DATA TO EXAMINE: Begin

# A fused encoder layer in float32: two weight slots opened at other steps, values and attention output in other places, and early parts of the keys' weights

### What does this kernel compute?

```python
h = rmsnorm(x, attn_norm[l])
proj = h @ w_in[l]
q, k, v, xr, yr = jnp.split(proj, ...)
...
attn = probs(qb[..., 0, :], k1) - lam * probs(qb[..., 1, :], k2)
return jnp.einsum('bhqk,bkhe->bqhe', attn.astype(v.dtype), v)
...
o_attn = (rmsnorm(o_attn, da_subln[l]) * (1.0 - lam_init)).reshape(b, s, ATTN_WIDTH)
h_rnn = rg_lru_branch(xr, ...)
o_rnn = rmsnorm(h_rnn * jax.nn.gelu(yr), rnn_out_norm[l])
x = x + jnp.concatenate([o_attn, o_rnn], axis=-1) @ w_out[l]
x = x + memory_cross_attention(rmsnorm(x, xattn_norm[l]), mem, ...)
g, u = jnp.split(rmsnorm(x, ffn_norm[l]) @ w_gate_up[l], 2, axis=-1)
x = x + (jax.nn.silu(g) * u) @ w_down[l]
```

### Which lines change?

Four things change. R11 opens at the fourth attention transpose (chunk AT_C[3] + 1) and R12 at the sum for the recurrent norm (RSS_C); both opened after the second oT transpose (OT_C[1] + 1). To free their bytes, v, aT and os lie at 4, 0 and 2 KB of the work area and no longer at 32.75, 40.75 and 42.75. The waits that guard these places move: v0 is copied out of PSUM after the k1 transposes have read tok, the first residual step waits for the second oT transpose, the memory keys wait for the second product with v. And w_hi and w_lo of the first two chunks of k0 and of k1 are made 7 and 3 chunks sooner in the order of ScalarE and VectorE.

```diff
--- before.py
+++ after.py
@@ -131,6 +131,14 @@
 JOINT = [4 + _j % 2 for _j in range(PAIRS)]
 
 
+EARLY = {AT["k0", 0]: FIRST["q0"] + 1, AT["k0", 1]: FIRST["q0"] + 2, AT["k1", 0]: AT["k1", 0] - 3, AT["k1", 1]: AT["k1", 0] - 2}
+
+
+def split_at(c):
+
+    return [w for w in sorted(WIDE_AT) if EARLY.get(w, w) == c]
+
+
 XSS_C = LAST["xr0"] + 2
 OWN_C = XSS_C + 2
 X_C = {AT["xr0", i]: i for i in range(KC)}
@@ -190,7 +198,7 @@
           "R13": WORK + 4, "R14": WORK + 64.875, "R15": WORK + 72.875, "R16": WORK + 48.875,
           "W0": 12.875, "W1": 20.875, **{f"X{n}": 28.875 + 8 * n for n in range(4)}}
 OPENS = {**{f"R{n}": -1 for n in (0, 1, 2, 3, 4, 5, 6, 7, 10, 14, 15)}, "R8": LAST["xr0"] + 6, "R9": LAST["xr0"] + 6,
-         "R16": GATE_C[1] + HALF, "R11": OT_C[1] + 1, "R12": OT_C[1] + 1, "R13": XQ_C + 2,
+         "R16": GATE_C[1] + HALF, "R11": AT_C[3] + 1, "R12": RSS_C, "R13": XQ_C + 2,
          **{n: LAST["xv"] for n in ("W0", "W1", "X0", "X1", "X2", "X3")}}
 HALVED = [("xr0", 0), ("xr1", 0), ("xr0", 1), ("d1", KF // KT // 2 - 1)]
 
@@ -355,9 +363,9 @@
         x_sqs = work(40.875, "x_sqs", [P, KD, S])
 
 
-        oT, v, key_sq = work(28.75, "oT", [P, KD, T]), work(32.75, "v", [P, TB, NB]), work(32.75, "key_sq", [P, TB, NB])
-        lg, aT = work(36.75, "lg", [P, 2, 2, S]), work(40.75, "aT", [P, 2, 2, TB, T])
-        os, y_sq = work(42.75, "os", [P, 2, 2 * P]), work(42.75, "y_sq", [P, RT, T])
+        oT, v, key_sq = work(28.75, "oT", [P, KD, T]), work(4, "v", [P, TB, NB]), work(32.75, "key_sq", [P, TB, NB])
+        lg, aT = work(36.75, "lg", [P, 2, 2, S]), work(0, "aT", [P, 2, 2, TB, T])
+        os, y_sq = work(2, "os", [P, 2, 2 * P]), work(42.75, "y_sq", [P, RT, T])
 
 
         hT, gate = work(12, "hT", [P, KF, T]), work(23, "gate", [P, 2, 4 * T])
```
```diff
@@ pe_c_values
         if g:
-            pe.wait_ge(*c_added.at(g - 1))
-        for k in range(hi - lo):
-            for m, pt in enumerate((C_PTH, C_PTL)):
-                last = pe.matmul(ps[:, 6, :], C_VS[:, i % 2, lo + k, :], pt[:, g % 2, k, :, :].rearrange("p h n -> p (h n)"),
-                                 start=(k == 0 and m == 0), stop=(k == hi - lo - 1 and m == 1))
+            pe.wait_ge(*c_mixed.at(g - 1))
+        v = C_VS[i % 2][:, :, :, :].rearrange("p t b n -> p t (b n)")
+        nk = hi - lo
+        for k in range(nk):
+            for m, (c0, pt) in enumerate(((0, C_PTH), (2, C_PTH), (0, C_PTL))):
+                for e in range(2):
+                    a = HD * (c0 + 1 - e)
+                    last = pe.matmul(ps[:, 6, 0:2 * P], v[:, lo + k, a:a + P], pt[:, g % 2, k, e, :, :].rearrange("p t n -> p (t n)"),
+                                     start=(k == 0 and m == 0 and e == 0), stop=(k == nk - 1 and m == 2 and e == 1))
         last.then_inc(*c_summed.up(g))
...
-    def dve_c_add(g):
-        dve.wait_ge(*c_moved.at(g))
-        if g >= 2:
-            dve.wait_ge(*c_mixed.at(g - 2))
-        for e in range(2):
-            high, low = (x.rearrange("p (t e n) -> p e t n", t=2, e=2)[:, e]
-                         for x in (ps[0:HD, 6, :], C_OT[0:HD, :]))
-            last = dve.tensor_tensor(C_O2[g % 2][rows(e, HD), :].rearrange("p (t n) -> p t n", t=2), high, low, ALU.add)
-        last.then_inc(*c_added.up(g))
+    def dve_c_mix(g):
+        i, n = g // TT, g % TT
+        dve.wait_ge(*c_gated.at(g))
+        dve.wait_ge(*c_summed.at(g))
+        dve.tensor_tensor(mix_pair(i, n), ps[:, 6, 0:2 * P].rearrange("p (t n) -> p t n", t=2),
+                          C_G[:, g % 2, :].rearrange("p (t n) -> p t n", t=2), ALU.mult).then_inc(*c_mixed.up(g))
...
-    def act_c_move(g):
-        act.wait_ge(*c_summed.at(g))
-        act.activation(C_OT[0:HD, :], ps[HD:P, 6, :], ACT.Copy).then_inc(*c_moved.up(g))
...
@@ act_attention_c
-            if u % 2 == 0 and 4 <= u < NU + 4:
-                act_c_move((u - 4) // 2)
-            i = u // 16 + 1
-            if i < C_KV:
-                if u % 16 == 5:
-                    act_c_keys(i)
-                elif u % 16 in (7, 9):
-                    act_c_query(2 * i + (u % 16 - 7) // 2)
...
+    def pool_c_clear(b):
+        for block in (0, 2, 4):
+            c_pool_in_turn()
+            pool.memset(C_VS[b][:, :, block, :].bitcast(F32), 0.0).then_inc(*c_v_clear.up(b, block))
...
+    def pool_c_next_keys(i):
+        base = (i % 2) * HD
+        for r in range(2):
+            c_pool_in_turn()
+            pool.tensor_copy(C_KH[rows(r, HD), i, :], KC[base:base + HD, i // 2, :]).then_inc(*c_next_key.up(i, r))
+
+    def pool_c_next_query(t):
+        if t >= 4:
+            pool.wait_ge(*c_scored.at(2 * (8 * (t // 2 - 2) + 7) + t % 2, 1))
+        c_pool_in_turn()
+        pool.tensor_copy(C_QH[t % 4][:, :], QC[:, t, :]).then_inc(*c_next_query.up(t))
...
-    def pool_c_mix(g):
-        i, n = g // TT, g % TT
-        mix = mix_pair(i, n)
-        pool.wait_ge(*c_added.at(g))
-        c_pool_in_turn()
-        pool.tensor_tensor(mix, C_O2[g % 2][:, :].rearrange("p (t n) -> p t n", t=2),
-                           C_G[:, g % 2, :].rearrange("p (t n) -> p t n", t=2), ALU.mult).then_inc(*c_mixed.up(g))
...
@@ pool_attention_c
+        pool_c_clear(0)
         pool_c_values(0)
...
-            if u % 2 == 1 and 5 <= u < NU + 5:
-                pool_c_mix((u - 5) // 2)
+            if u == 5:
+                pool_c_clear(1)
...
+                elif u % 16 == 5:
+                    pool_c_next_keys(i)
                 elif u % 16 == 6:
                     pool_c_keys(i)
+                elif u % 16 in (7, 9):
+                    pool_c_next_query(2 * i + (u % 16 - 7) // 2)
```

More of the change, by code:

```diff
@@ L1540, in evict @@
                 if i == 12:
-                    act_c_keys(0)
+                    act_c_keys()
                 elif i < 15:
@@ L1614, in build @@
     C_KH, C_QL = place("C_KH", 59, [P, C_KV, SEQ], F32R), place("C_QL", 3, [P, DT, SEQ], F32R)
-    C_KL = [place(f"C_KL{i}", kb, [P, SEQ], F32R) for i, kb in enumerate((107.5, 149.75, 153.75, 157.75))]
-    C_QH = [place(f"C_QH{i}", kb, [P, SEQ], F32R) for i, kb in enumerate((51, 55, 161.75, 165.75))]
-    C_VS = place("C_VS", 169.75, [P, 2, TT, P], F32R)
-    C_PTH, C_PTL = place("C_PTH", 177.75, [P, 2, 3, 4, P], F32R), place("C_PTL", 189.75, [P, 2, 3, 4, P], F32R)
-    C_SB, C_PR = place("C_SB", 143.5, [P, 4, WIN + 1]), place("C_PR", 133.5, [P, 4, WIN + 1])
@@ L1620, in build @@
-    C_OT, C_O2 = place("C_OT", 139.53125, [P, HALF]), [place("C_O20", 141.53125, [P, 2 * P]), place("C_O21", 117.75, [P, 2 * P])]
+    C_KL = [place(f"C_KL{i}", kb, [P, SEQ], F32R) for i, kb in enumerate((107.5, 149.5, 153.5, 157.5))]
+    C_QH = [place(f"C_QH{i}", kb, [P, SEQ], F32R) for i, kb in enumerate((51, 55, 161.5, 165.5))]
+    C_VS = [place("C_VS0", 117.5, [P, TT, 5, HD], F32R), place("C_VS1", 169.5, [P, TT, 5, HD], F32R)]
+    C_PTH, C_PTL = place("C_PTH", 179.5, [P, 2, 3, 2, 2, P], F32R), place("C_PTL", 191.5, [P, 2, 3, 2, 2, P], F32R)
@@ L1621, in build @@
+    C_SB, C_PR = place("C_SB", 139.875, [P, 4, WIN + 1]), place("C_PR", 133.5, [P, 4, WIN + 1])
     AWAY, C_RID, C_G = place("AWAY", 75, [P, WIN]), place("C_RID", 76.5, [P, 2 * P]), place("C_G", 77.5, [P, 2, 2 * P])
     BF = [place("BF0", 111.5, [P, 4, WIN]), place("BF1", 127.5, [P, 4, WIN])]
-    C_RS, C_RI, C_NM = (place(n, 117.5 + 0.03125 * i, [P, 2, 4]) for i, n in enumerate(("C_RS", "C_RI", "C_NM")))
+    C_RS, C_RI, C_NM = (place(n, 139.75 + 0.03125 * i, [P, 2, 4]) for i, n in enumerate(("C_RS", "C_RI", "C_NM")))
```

DATA TO EXAMINE: End

__ACTION ITEM__
Check every line of the data, and copy the ones that contain "build".

__RESPONSE AREA__
@@ L1614, in build @@
@@ L1620, in build @@
@@ L1621, in build @@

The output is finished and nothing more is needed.